== Segment start ==

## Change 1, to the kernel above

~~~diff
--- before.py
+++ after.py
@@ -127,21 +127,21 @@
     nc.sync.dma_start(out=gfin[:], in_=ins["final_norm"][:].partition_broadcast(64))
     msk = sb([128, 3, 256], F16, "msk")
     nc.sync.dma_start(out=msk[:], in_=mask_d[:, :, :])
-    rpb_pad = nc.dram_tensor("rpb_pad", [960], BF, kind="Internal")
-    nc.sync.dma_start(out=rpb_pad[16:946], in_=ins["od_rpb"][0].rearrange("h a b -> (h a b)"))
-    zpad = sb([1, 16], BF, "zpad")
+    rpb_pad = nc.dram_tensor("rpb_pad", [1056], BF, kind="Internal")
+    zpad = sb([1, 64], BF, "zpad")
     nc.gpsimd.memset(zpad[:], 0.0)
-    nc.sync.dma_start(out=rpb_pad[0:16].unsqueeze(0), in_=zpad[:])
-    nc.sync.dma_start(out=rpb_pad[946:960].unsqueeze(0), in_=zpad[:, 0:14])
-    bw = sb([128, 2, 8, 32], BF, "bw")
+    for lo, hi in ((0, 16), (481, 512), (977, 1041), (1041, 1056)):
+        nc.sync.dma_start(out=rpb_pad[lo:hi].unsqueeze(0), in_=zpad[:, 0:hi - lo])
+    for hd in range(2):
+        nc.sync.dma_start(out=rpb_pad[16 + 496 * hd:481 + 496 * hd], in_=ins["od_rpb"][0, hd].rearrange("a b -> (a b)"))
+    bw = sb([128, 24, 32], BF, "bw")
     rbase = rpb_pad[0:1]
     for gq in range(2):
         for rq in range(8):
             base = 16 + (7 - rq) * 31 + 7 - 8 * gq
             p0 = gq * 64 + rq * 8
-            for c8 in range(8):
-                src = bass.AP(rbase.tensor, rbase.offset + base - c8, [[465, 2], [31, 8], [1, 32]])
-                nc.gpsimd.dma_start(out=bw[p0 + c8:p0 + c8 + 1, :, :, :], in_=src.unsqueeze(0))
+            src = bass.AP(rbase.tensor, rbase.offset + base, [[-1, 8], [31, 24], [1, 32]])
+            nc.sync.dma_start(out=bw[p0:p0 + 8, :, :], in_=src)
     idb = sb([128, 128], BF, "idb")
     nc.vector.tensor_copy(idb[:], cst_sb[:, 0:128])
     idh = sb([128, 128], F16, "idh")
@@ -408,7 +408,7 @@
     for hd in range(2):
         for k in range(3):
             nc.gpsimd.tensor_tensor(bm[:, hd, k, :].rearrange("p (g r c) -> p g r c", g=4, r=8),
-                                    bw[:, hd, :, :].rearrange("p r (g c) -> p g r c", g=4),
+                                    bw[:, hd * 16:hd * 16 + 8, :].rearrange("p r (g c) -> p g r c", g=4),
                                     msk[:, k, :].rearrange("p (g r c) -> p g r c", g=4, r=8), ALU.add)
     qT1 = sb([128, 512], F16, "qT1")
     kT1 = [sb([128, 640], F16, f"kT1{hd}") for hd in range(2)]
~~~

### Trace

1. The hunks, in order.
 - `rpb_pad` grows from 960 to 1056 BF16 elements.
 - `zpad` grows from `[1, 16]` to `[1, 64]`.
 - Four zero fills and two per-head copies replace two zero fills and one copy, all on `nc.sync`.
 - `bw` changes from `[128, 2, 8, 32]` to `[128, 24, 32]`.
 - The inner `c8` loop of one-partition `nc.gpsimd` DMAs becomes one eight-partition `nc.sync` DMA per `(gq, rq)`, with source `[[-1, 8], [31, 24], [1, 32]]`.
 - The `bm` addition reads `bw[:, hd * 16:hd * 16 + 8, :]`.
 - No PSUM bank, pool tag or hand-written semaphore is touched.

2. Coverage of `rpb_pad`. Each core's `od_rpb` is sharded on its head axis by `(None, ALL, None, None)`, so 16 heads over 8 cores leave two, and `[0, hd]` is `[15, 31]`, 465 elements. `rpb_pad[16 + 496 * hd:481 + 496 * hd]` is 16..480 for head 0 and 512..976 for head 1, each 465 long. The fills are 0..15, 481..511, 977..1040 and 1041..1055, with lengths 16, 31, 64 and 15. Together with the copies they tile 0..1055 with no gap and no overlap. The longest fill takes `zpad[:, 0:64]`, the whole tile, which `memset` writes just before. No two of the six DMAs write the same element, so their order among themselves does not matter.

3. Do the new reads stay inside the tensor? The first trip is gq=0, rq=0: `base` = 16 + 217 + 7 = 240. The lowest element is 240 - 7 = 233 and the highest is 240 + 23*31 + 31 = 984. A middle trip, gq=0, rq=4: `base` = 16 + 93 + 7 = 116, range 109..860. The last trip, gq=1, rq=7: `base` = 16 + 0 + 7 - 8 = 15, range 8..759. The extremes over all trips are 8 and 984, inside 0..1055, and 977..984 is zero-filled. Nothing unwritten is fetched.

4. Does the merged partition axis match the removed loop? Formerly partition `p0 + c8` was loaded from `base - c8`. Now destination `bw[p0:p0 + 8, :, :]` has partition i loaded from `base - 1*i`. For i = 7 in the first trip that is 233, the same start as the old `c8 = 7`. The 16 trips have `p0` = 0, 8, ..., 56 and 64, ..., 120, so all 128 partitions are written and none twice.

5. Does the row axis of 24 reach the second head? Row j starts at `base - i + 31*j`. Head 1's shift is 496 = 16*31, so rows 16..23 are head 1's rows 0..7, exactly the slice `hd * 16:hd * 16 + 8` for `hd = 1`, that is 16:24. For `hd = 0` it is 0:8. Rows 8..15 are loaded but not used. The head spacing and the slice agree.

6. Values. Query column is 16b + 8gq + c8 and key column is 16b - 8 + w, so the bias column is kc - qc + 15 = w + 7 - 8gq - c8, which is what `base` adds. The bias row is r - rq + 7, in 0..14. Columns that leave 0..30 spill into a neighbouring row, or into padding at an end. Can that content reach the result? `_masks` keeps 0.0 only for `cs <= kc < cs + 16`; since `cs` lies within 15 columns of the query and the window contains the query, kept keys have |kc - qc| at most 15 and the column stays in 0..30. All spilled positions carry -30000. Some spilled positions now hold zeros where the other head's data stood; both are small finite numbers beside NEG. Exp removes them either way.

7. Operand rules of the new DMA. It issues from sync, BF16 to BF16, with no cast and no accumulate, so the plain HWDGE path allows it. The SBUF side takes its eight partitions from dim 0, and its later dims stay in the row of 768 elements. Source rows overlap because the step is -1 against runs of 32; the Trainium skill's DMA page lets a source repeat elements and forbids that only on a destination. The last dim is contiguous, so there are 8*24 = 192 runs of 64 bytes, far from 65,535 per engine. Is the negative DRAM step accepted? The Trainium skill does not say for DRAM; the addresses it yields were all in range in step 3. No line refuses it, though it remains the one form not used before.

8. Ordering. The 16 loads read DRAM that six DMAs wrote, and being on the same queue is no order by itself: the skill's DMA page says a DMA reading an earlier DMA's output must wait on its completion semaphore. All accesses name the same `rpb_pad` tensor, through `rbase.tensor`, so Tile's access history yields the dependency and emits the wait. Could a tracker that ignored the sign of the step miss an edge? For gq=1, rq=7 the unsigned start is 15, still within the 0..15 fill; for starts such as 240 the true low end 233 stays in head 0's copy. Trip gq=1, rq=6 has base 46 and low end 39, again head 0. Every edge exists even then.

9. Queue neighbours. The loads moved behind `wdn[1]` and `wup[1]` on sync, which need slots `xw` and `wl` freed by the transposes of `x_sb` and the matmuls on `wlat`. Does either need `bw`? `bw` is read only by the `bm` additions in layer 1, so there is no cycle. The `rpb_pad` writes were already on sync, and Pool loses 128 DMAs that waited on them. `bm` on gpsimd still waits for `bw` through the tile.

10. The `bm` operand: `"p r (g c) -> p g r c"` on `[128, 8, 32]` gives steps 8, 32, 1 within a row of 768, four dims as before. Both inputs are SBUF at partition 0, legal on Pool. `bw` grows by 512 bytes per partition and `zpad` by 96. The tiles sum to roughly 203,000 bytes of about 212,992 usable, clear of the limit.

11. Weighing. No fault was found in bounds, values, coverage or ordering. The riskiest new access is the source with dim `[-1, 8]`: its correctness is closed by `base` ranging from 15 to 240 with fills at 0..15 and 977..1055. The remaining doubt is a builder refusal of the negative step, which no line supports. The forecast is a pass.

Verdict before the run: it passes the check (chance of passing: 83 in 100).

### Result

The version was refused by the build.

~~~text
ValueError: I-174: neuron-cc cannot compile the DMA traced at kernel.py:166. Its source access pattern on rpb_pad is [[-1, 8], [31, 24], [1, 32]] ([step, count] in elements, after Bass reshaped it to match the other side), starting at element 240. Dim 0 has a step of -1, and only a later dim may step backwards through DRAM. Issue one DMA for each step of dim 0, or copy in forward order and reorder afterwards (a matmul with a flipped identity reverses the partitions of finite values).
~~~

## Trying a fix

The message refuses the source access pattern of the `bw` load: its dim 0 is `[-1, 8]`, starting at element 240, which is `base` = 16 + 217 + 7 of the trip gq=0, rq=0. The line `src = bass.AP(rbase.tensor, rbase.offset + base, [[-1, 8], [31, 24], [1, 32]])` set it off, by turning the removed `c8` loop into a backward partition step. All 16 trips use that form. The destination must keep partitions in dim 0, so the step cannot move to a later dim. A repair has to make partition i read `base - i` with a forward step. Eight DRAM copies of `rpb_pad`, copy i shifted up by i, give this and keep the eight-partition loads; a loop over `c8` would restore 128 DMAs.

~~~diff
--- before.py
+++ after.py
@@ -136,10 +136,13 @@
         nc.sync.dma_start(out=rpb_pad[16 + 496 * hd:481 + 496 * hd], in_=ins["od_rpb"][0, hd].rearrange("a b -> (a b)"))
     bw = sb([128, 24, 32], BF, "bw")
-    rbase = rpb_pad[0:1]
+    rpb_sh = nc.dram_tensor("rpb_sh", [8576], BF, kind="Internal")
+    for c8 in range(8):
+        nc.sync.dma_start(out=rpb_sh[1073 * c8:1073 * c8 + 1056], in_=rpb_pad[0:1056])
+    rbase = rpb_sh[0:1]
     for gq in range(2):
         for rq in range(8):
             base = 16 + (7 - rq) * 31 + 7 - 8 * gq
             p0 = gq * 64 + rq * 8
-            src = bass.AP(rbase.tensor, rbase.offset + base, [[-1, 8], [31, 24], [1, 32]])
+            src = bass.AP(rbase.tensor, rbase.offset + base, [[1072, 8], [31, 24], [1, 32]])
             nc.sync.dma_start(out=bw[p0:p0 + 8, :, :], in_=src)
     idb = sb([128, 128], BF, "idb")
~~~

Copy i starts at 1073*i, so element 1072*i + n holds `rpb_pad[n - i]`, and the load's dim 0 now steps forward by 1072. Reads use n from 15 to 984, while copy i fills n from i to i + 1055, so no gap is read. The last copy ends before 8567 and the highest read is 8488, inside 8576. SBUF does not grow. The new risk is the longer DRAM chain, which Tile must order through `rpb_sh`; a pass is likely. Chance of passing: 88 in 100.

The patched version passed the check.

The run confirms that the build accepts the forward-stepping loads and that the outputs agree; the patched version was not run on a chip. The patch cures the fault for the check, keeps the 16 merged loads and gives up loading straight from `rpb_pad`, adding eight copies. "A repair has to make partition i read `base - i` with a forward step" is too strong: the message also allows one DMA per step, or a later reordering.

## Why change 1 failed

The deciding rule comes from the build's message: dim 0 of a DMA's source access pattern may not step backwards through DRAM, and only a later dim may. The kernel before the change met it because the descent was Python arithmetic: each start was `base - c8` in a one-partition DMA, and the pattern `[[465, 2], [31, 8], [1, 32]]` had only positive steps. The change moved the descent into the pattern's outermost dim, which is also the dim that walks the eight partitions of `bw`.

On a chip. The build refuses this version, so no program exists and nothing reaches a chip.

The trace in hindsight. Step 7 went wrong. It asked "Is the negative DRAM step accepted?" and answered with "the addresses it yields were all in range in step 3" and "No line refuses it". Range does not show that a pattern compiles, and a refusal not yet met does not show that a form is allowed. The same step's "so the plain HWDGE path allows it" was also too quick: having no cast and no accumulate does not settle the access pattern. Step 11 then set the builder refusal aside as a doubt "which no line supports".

== Segment end ==

» Aim of the exercise: Reproduce each line of the material containing the word "kernel".

» Solution for this problem:
## Change 1, to the kernel above
ValueError: I-174: neuron-cc cannot compile the DMA traced at kernel.py:166. Its source access pattern on rpb_pad is [[-1, 8], [31, 24], [1, 32]] ([step, count] in elements, after Bass reshaped it to match the other side), starting at element 240. Dim 0 has a step of -1, and only a later dim may step backwards through DRAM. Issue one DMA for each step of dim 0, or copy in forward order and reorder afterwards (a matmul with a flipped identity reverses the partitions of finite values).
The deciding rule comes from the build's message: dim 0 of a DMA's source access pattern may not step backwards through DRAM, and only a later dim may. The kernel before the change met it because the descent was Python arithmetic: each start was `base - c8` in a one-partition DMA, and the pattern `[[465, 2], [31, 8], [1, 32]]` had only positive steps. The change moved the descent into the pattern's outermost dim, which is also the dim that walks the eight partitions of `bw`.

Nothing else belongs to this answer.